Data records

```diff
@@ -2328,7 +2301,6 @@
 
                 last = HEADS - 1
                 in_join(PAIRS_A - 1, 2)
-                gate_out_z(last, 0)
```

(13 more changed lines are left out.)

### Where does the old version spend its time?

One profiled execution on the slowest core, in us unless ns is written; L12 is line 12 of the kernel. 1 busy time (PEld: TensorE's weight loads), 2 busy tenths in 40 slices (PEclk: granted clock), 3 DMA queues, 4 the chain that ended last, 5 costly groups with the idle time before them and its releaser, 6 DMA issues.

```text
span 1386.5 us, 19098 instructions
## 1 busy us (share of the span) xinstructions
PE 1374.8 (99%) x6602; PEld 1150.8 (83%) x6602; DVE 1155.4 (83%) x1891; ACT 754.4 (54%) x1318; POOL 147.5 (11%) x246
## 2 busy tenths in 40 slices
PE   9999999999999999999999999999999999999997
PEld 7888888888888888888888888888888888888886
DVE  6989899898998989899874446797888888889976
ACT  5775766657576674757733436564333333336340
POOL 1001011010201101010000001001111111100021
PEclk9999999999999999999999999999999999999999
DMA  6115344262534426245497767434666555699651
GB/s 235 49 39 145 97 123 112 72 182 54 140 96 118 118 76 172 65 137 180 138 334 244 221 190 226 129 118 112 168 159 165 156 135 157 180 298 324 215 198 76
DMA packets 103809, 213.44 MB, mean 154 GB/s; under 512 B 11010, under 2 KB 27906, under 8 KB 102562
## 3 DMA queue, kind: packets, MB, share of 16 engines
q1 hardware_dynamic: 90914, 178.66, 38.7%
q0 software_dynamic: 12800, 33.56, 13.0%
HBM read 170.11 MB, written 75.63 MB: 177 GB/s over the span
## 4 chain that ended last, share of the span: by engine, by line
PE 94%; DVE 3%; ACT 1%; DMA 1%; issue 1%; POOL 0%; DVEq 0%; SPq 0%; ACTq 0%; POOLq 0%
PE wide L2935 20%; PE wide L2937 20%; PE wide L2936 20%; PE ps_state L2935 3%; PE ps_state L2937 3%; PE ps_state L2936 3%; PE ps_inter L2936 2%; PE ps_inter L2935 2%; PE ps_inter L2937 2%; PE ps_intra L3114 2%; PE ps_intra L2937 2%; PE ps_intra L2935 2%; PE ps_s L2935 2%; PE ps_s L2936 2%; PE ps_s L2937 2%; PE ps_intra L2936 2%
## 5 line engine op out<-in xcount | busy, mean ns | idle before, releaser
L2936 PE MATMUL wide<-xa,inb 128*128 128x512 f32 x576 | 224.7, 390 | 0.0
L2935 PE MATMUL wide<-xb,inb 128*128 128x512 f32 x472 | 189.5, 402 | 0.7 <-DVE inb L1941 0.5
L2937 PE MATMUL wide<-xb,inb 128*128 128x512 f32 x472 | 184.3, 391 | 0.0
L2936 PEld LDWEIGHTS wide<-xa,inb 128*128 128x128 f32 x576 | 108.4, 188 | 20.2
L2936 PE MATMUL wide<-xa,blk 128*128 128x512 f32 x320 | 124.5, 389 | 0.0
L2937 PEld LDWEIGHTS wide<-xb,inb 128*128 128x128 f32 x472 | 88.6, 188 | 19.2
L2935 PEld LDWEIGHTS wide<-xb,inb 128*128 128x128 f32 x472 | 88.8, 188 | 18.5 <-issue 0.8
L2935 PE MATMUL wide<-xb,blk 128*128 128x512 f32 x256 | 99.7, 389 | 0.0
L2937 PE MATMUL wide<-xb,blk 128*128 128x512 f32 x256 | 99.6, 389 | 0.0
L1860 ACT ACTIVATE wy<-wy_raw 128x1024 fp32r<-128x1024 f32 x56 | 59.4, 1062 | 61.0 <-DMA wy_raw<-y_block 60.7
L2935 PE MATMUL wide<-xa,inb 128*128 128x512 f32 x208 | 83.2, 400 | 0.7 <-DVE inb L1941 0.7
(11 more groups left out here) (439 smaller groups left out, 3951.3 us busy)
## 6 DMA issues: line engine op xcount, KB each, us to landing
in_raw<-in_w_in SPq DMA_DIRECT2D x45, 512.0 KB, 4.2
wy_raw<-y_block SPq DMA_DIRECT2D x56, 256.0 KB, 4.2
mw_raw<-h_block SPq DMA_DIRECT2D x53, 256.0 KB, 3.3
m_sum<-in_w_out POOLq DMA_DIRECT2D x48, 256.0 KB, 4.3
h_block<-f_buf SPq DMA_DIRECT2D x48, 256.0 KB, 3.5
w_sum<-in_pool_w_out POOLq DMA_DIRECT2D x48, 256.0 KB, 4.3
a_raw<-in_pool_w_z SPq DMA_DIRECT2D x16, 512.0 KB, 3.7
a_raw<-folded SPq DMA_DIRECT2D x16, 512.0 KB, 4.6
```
---
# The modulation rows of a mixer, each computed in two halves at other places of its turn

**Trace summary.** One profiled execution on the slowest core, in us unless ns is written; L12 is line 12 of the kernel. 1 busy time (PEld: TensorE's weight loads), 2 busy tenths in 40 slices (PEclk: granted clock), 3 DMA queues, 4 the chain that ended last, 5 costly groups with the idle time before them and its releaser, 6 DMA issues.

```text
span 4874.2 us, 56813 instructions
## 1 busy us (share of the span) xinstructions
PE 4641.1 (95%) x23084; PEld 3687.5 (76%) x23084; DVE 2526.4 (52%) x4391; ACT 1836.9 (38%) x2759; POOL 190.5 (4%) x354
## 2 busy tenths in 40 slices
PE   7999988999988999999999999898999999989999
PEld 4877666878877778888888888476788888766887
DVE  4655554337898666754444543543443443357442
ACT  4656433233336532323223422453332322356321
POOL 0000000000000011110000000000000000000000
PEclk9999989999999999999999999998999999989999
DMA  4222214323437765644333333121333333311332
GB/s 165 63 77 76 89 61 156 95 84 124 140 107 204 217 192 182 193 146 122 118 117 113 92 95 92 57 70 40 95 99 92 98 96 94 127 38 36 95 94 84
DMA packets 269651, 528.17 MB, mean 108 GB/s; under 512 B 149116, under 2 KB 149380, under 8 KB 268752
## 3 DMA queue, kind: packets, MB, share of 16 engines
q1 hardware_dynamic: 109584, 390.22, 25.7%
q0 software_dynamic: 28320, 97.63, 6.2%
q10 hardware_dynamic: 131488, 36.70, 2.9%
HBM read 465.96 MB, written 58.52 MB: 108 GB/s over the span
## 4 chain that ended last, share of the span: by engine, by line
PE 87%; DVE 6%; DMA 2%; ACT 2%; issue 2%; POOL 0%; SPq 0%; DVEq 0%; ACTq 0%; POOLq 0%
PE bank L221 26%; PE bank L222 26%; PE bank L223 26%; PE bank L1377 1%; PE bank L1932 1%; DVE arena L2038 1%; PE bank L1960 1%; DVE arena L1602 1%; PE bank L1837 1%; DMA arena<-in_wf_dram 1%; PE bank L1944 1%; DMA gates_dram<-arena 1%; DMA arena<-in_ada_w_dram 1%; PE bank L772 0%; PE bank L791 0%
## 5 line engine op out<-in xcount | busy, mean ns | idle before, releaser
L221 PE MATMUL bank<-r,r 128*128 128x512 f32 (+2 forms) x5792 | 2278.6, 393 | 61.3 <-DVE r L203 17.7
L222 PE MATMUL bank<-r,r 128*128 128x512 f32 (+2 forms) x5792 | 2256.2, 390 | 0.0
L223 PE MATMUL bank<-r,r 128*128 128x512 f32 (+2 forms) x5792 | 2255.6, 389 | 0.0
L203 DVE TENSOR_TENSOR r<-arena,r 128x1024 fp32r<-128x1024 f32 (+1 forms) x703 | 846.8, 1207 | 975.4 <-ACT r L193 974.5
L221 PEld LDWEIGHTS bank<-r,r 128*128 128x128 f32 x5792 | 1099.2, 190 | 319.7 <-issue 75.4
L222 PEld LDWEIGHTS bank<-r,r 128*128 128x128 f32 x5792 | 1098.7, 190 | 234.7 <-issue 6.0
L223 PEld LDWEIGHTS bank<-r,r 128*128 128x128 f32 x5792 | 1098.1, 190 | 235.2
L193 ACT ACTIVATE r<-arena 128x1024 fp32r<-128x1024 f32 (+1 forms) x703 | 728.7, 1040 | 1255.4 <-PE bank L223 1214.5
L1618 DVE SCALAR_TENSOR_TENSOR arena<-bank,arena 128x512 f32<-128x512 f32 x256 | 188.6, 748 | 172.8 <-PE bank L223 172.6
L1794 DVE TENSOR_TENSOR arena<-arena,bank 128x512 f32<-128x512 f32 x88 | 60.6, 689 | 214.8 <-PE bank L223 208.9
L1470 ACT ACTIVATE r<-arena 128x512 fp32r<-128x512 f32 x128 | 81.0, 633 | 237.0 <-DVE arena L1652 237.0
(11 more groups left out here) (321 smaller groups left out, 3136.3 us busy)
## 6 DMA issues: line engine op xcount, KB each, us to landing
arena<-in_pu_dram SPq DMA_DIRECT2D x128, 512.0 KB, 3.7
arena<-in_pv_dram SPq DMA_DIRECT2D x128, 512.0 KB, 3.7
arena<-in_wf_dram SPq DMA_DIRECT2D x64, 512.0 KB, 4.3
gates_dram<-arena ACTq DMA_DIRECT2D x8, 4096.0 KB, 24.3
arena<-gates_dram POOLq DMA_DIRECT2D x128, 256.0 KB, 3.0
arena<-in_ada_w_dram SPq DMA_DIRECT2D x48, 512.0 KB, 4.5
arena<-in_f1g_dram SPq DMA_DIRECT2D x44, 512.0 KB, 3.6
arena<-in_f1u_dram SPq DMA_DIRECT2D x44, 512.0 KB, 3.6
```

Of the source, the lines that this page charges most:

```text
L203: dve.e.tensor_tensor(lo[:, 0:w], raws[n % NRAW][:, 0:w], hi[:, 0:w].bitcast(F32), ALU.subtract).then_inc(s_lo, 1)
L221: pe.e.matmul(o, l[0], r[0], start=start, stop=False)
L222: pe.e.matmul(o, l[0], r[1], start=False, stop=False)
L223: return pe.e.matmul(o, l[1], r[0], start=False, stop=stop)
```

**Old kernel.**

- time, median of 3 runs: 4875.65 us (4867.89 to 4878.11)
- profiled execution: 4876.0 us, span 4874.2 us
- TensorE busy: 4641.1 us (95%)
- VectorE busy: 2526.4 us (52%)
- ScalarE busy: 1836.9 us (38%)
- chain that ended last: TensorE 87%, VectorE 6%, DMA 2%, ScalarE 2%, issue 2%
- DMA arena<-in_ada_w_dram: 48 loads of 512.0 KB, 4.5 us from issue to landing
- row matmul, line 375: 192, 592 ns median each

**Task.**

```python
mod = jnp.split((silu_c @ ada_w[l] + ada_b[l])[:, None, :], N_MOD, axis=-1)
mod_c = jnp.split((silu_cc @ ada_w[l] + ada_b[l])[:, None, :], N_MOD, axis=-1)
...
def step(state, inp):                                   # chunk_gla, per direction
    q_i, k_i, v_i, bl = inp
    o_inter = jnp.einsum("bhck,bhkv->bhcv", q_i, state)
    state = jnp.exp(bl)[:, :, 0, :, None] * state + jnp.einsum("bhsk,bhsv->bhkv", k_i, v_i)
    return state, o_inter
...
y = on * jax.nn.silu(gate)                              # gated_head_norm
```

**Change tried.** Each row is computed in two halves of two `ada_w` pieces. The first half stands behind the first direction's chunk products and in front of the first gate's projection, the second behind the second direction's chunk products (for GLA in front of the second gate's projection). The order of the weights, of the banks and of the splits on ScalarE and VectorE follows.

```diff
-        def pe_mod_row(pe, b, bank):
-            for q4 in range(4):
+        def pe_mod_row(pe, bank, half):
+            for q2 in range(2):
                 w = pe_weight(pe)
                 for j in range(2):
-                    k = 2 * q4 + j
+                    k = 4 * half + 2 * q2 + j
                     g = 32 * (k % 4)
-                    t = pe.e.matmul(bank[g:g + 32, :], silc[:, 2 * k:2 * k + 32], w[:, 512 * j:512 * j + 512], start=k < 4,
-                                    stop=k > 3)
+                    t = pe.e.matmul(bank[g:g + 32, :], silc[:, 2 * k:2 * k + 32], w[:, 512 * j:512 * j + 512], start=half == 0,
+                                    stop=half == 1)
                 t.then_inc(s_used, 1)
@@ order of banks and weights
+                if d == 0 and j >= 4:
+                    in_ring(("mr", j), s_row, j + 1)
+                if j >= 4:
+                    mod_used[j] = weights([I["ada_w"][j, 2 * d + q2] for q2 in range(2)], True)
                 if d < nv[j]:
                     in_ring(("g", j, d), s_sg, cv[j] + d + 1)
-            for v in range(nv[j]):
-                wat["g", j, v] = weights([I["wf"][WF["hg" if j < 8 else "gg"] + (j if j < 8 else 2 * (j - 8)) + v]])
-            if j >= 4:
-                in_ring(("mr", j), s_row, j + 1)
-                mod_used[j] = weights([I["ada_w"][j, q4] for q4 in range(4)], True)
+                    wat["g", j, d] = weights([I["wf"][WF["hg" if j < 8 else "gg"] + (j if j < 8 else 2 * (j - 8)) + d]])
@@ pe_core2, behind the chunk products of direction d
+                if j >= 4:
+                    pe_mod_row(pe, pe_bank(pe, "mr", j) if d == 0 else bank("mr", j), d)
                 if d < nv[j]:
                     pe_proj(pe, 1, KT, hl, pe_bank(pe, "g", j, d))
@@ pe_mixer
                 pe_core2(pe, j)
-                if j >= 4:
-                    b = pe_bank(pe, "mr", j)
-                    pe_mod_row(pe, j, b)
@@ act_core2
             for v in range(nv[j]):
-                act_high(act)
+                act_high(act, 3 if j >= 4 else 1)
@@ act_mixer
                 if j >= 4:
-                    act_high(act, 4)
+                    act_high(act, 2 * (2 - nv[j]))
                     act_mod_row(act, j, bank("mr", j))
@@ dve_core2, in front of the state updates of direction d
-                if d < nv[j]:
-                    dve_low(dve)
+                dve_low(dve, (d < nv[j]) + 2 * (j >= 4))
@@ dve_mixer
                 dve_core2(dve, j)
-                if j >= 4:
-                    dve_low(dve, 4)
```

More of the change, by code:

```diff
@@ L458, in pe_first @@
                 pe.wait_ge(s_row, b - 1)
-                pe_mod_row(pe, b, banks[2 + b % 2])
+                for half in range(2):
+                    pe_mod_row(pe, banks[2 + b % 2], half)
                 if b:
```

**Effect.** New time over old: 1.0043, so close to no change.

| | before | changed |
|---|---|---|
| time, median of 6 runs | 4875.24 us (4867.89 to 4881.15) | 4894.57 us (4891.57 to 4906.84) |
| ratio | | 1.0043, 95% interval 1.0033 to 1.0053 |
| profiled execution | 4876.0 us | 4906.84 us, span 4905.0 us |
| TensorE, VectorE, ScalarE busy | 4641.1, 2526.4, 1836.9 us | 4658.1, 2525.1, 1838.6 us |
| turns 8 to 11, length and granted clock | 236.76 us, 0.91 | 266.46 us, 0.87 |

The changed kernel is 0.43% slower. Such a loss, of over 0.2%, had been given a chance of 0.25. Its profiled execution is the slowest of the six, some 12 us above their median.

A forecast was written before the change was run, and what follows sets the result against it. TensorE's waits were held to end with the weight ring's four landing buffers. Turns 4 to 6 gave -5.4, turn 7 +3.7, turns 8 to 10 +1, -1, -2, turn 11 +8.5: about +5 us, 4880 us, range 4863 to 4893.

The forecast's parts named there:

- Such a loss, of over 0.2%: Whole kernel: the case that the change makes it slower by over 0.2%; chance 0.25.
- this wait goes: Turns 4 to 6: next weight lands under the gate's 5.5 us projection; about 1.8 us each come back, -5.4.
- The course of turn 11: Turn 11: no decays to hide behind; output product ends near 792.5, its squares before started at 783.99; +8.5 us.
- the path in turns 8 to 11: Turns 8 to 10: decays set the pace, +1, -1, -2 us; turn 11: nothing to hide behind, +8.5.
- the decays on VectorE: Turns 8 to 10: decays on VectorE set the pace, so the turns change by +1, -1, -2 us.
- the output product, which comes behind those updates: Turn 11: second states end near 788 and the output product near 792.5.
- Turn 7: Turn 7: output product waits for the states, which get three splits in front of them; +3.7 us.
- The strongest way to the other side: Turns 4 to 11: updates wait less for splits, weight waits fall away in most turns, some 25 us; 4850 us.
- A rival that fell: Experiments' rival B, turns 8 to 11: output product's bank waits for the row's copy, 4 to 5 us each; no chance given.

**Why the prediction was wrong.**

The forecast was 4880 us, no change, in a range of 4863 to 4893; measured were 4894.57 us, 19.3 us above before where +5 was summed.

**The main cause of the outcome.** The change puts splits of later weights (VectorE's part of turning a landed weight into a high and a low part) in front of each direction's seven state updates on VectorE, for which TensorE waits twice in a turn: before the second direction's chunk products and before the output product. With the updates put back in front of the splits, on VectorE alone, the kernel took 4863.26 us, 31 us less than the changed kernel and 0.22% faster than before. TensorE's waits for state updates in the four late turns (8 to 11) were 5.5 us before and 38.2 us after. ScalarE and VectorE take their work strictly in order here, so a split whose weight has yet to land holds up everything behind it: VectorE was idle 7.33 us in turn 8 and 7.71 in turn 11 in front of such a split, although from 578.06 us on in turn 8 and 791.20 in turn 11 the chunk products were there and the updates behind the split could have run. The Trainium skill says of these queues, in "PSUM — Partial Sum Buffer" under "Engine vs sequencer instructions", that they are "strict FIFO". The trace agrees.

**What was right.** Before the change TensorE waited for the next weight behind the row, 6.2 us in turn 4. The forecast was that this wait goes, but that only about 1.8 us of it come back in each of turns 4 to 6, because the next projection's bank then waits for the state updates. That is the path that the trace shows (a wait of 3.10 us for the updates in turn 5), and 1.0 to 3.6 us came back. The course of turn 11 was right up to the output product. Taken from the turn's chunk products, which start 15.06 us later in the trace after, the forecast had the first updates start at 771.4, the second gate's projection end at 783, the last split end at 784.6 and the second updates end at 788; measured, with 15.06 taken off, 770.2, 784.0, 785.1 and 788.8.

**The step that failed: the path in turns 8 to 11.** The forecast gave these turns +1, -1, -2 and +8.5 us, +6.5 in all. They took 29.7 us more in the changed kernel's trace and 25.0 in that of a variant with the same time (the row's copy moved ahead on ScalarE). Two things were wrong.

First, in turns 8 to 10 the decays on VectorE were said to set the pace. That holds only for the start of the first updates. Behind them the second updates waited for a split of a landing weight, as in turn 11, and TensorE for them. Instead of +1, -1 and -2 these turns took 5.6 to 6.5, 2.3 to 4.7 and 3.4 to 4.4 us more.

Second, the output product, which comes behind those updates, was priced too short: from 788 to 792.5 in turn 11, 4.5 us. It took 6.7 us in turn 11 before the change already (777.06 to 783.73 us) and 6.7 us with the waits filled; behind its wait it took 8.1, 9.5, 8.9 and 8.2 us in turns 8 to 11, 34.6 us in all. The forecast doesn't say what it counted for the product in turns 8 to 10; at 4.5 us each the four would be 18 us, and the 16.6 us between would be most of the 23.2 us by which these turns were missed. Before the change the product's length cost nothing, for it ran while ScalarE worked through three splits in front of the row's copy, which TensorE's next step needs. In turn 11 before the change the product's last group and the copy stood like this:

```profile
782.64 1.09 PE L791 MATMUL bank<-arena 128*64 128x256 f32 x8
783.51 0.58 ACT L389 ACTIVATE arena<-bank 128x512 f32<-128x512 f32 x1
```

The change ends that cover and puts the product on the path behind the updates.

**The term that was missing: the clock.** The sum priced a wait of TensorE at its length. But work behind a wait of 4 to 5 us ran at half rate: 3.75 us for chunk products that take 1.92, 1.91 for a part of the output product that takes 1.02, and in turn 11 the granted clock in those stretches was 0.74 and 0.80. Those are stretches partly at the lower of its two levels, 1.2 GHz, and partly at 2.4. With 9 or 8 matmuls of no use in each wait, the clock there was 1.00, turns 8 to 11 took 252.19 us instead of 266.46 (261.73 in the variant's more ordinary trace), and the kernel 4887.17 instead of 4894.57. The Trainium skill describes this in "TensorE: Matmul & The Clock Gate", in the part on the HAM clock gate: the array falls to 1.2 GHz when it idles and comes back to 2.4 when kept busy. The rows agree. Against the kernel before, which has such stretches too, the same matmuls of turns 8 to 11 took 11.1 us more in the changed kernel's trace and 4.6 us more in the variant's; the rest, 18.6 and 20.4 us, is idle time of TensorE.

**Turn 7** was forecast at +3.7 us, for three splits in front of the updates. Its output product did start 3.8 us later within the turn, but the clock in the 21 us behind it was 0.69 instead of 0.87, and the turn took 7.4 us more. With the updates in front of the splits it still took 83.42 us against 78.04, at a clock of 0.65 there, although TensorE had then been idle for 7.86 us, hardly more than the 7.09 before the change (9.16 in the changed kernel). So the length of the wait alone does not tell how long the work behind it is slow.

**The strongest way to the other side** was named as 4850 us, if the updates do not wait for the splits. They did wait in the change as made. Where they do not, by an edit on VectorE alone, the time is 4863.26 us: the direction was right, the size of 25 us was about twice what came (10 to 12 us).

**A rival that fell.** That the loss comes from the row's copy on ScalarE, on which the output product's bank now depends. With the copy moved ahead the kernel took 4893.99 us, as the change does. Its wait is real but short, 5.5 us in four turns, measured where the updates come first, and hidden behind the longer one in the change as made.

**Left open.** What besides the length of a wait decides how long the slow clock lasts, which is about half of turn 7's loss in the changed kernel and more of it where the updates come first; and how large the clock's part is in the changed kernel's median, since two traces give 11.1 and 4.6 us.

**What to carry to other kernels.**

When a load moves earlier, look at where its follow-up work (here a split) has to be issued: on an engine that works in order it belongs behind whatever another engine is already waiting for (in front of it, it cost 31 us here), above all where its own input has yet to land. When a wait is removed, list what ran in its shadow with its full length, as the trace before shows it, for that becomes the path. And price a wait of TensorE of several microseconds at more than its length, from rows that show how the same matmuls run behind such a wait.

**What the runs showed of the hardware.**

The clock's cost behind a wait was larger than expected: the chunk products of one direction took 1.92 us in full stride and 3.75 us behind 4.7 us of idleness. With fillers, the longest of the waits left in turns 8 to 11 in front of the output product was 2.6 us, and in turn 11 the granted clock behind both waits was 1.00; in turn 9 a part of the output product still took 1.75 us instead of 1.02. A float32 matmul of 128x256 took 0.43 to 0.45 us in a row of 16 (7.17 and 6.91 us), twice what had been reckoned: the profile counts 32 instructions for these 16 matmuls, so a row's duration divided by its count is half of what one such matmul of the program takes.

• WHAT NEEDS TO BE DONE: Report every line of the records that contains the word "nothing".

• EXERCISE RESULT:
- the path in turns 8 to 11: Turns 8 to 10: decays set the pace, +1, -1, -2 us; turn 11: nothing to hide behind, +8.5.
Second, the output product, which comes behind those updates, was priced too short: from 788 to 792.5 in turn 11, 4.5 us. It took 6.7 us in turn 11 before the change already (777.06 to 783.73 us) and 6.7 us with the waits filled; behind its wait it took 8.1, 9.5, 8.9 and 8.2 us in turns 8 to 11, 34.6 us in all. The forecast doesn't say what it counted for the product in turns 8 to 10; at 4.5 us each the four would be 18 us, and the 16.6 us between would be most of the 23.2 us by which these turns were missed. Before the change the product's length cost nothing, for it ran while ScalarE worked through three splits in front of the row's copy, which TensorE's next step needs. In turn 11 before the change the product's last group and the copy stood like this:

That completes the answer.